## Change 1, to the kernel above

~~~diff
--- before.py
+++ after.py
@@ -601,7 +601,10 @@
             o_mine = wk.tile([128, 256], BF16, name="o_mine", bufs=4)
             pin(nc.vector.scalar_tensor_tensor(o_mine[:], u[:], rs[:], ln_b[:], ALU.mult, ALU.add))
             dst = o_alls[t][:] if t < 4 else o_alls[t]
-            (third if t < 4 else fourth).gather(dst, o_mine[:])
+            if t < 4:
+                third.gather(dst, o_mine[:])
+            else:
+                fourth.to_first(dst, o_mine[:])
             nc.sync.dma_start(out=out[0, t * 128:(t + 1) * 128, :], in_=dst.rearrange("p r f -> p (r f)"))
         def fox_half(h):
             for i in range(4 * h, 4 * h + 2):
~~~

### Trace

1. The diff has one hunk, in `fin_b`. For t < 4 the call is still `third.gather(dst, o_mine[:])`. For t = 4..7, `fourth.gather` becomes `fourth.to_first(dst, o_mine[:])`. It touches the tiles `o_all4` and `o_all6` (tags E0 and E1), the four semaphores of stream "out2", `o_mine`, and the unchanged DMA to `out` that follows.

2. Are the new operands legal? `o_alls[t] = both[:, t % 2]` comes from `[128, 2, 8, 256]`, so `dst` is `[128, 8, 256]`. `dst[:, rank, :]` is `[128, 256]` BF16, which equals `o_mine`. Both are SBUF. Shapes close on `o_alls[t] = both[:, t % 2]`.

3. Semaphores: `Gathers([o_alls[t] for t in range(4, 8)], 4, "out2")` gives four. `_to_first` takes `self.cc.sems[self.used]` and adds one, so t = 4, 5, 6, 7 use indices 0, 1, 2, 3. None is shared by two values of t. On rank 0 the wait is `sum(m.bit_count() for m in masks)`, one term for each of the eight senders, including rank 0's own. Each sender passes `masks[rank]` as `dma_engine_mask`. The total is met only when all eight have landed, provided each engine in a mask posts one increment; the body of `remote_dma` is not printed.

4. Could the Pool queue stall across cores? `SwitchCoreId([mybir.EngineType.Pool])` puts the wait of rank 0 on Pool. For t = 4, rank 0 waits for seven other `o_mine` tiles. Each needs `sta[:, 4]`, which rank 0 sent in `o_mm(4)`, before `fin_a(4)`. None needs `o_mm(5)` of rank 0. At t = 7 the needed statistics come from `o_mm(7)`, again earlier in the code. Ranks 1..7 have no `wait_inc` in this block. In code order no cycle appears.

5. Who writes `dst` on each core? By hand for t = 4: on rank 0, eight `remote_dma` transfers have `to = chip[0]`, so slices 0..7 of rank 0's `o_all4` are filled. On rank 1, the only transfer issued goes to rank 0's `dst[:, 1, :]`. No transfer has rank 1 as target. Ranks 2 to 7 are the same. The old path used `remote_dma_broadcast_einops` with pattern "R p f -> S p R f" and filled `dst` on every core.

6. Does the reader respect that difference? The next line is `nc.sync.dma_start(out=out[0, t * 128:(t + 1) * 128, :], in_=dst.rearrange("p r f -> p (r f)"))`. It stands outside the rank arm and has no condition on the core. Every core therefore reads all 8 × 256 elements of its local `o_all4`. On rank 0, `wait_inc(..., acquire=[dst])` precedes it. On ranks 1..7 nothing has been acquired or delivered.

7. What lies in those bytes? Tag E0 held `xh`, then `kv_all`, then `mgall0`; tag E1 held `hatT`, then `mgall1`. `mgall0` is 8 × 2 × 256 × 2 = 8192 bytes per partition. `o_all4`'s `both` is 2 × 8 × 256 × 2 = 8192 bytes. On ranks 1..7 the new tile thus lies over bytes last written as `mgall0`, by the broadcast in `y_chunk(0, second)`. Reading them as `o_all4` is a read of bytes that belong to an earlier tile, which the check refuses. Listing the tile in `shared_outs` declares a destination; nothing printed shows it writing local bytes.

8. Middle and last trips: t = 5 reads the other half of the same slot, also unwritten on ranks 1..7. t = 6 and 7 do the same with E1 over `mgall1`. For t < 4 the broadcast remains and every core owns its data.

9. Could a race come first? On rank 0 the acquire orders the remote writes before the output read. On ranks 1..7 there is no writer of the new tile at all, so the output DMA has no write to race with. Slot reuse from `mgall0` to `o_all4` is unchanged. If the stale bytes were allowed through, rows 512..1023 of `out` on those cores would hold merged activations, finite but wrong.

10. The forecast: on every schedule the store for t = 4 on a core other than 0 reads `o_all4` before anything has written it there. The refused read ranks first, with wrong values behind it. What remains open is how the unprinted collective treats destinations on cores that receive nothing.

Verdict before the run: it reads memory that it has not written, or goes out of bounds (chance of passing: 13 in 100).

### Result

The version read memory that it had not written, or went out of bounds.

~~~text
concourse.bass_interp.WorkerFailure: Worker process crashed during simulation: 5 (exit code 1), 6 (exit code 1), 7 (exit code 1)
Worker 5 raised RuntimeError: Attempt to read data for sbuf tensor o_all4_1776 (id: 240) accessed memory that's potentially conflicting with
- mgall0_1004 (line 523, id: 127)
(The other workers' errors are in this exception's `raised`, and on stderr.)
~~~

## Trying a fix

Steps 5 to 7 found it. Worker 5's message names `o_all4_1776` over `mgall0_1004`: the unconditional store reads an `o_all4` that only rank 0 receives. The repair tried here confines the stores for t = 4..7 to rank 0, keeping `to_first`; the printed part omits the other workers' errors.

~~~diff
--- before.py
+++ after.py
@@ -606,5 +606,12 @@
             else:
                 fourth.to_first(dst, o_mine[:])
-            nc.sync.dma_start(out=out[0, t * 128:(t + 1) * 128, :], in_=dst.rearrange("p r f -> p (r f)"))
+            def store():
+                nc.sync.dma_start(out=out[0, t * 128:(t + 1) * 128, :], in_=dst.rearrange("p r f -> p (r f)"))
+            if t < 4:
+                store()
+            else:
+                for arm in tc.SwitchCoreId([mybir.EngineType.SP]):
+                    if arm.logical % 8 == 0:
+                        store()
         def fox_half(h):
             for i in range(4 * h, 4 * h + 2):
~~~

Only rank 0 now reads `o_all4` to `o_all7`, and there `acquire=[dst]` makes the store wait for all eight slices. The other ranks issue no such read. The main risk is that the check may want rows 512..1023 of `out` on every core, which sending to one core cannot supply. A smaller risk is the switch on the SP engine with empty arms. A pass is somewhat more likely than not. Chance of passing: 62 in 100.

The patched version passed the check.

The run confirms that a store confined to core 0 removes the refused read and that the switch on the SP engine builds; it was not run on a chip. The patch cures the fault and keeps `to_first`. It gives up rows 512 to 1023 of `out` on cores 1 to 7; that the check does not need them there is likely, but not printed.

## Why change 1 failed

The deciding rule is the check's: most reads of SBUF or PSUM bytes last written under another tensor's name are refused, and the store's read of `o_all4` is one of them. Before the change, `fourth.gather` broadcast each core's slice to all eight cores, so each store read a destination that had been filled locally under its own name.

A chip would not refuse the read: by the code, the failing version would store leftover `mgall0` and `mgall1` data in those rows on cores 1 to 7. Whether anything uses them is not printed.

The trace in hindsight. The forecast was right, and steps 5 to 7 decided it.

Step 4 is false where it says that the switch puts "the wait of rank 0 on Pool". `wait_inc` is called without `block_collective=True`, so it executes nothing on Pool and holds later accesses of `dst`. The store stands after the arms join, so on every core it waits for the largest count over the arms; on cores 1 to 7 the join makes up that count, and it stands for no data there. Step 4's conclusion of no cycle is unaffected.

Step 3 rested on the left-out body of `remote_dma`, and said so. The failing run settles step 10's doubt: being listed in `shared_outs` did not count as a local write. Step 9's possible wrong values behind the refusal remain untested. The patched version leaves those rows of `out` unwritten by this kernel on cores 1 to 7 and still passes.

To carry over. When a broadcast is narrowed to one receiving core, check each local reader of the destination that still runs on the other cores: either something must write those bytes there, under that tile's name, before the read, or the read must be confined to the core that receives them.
━━━━
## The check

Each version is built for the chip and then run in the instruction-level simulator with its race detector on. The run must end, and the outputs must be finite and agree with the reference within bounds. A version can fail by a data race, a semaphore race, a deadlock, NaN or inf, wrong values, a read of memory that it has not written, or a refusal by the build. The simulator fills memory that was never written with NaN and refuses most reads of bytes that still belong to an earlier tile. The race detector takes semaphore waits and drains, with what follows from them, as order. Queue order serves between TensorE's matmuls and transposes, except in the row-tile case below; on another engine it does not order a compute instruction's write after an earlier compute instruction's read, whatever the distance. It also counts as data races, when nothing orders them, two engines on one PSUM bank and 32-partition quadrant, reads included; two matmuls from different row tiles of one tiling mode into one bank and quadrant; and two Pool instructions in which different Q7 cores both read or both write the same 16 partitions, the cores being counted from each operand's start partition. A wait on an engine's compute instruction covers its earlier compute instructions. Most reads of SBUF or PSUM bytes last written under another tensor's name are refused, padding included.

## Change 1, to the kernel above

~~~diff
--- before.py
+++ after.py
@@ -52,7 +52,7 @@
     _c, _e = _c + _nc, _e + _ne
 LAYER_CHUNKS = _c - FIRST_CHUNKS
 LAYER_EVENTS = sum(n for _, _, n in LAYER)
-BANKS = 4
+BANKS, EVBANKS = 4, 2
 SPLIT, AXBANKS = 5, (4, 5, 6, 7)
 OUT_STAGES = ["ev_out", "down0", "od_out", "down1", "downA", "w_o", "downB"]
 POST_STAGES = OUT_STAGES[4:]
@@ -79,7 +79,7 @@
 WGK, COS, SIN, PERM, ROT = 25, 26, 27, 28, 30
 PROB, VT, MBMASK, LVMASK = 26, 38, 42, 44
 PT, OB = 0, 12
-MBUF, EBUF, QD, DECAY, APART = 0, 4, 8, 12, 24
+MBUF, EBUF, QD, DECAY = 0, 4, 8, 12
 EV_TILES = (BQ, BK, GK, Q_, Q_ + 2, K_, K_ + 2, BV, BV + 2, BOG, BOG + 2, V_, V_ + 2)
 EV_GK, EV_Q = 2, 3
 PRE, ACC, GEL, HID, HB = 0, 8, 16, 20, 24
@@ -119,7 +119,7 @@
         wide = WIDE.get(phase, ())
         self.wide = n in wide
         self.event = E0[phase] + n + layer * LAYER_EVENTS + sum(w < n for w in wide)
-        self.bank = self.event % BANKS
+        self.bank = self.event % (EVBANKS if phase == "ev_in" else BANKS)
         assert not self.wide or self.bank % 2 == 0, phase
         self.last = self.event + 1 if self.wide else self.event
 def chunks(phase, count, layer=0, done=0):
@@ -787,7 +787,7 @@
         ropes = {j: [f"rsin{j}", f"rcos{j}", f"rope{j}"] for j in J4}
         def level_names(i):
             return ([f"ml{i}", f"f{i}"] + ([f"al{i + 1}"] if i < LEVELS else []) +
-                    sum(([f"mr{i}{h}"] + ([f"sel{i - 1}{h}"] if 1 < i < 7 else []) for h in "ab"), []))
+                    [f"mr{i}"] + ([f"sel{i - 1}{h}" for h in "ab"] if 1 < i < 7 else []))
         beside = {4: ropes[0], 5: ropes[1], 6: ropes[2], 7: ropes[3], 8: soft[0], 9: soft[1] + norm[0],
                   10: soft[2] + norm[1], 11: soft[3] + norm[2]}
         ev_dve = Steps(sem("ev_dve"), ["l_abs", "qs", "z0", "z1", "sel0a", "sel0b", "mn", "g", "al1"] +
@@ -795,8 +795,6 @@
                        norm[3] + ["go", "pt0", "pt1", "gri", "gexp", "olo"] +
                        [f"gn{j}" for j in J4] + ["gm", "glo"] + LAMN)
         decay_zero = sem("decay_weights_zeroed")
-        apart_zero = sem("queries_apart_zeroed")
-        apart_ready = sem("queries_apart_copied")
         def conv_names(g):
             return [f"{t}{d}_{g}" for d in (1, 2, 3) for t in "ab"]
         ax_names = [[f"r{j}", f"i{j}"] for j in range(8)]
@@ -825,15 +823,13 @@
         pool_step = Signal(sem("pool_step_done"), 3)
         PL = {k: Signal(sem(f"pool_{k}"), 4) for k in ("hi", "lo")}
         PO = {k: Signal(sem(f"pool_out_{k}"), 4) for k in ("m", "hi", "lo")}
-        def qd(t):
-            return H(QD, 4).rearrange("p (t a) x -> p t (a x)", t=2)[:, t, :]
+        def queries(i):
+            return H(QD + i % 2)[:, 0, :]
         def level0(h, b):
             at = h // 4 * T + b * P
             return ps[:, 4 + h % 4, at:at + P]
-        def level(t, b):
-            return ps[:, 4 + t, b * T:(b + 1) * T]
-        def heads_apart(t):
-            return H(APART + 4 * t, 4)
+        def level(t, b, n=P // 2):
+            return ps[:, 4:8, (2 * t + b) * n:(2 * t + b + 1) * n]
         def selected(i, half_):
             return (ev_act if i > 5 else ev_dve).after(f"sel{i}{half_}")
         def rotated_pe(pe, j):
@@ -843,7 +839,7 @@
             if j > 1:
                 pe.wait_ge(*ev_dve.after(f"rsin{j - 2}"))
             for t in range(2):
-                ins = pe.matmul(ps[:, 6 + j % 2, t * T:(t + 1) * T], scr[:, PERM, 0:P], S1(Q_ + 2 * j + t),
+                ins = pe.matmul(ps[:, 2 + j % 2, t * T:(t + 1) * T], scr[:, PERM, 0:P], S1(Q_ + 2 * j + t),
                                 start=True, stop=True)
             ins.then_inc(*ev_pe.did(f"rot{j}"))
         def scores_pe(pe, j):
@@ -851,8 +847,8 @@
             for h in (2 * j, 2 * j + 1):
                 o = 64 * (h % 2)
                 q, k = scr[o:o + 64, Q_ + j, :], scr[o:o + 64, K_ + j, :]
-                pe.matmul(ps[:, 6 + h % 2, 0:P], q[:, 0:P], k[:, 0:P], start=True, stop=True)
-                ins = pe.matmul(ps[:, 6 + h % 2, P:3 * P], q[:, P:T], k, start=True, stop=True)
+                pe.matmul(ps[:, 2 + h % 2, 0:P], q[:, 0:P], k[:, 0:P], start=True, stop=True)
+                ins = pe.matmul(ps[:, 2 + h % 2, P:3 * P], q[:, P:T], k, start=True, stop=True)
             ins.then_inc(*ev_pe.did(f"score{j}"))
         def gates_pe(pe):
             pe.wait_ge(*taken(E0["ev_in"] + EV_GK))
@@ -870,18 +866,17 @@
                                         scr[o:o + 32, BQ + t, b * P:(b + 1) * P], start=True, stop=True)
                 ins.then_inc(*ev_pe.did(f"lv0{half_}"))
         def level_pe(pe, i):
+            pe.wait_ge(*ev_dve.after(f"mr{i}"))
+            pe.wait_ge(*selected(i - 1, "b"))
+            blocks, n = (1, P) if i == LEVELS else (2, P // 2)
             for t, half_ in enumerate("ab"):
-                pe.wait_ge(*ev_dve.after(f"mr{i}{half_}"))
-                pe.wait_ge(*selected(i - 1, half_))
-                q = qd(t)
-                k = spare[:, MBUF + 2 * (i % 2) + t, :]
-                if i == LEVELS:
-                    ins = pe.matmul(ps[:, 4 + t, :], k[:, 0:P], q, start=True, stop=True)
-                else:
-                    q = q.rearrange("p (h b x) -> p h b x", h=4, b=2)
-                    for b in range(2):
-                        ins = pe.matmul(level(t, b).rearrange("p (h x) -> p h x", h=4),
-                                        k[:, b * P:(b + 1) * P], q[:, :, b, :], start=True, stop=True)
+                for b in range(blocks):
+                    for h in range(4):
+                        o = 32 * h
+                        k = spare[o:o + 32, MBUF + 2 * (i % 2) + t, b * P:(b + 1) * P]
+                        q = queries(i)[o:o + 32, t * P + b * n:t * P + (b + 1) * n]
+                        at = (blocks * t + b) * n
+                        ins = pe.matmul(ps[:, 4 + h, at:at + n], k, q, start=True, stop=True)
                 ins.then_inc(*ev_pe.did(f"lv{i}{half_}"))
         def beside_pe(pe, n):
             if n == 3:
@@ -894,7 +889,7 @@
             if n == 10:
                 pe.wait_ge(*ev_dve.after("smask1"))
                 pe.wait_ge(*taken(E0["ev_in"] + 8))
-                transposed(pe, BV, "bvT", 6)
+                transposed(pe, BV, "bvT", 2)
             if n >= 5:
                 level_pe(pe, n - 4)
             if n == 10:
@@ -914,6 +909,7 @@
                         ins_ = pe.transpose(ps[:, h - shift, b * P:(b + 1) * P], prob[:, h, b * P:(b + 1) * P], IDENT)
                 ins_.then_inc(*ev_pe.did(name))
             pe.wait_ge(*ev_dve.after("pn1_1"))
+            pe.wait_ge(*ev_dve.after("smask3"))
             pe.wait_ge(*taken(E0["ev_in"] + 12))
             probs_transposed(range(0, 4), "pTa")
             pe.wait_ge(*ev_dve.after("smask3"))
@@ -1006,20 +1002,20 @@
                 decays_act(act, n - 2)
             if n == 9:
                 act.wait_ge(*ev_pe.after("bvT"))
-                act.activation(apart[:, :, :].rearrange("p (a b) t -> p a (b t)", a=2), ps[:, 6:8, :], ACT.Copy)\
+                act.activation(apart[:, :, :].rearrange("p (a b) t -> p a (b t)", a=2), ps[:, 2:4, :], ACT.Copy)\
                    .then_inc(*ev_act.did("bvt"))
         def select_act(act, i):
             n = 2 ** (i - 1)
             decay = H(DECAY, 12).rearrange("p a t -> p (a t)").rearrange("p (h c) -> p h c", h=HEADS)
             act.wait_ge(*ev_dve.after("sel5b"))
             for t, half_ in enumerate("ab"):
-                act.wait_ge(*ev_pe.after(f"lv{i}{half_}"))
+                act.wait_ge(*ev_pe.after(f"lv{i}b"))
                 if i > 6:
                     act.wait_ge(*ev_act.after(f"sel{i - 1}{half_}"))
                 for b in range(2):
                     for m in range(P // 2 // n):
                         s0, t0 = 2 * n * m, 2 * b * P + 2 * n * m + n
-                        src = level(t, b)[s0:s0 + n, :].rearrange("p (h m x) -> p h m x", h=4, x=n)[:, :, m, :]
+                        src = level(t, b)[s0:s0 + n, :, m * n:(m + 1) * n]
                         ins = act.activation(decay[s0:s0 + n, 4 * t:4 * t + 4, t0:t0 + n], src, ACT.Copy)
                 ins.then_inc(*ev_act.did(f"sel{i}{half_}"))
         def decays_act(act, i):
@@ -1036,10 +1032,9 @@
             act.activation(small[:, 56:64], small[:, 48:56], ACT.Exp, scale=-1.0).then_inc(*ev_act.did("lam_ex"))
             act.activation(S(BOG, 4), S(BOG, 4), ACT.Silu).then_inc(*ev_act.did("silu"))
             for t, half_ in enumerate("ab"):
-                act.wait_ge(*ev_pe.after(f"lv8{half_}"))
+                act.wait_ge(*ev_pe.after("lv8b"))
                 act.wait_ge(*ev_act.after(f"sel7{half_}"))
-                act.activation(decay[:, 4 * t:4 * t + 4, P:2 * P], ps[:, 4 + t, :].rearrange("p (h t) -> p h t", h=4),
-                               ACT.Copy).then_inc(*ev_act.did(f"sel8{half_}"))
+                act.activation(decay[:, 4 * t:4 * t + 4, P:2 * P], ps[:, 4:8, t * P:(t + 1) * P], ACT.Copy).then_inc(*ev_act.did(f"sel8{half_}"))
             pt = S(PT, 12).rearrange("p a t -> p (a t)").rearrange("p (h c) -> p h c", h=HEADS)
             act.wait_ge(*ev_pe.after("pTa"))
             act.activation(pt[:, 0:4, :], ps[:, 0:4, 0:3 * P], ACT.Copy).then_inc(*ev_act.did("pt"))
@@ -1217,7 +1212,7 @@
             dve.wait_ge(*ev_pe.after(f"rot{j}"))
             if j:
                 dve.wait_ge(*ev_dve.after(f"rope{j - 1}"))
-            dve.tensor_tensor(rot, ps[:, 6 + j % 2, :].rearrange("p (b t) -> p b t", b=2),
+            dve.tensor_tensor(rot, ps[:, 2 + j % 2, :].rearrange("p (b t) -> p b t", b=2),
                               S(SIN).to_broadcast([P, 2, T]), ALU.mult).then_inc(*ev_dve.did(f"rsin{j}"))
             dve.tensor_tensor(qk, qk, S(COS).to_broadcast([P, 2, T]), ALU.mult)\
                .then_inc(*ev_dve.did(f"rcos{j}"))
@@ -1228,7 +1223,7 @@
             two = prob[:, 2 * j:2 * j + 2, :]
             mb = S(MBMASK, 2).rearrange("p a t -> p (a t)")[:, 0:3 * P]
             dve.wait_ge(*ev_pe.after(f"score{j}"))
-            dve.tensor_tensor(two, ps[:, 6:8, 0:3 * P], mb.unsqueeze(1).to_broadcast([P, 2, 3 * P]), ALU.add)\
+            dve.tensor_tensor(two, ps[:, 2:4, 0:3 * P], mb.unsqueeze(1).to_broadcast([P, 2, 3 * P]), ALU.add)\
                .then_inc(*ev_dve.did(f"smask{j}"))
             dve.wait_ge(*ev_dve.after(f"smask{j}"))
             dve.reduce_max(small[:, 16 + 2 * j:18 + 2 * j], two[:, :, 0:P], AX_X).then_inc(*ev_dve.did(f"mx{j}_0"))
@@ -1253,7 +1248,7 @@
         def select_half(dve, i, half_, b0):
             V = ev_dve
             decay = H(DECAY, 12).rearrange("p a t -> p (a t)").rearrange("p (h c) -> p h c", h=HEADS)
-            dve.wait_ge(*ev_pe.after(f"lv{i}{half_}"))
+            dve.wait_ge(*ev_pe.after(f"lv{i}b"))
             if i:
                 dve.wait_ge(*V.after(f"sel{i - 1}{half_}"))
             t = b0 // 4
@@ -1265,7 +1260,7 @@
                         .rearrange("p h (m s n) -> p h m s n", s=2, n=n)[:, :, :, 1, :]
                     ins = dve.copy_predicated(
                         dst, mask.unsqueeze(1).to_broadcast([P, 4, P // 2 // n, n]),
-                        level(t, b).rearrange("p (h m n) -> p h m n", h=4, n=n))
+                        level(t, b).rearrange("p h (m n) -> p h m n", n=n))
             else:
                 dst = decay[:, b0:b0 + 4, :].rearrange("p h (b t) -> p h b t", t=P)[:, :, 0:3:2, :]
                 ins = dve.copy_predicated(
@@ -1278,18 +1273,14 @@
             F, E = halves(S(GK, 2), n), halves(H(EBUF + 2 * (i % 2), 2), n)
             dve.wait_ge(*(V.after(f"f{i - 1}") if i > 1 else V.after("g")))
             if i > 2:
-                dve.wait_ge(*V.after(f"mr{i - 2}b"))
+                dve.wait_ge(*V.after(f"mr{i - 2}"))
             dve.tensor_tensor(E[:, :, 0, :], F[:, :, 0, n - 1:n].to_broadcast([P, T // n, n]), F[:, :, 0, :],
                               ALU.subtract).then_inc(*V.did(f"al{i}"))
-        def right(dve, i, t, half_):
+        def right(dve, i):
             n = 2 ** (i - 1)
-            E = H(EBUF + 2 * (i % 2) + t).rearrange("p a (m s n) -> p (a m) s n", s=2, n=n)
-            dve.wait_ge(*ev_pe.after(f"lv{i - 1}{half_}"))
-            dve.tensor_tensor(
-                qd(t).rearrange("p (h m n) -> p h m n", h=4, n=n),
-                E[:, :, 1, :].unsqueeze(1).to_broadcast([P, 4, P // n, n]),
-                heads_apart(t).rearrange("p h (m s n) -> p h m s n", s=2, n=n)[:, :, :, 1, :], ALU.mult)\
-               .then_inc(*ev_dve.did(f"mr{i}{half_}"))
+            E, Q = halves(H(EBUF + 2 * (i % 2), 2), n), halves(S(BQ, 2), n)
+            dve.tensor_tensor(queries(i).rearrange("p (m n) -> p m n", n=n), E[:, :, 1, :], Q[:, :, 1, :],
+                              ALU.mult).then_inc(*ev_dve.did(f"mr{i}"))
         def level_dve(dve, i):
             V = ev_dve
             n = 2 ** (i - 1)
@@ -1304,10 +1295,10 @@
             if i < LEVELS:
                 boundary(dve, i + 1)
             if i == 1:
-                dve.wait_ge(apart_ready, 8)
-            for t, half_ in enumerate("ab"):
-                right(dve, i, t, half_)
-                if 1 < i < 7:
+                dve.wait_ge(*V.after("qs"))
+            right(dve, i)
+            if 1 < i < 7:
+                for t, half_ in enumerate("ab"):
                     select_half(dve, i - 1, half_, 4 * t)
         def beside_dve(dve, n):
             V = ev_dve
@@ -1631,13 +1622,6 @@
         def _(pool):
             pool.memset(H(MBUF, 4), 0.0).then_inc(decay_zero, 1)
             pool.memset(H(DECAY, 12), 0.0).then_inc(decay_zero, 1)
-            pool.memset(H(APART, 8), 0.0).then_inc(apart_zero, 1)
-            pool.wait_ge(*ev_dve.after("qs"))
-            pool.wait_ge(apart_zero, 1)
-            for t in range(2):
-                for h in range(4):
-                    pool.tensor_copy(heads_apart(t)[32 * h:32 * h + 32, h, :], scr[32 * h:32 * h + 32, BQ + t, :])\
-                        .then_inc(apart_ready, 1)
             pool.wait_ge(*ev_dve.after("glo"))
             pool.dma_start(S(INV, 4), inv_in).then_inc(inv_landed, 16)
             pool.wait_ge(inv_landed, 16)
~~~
━━━━
● **YOUR GOAL**: Check each line in the records above for the word "passes". Return those that have it.

● **TASK OUTPUT**:
3. Semaphores: `Gathers([o_alls[t] for t in range(4, 8)], 4, "out2")` gives four. `_to_first` takes `self.cc.sems[self.used]` and adds one, so t = 4, 5, 6, 7 use indices 0, 1, 2, 3. None is shared by two values of t. On rank 0 the wait is `sum(m.bit_count() for m in masks)`, one term for each of the eight senders, including rank 0's own. Each sender passes `masks[rank]` as `dma_engine_mask`. The total is met only when all eight have landed, provided each engine in a mask posts one increment; the body of `remote_dma` is not printed.
Step 3 rested on the left-out body of `remote_dma`, and said so. The failing run settles step 10's doubt: being listed in `shared_outs` did not count as a local write. Step 9's possible wrong values behind the refusal remain untested. The patched version leaves those rows of `out` unwritten by this kernel on cores 1 to 7 and still passes.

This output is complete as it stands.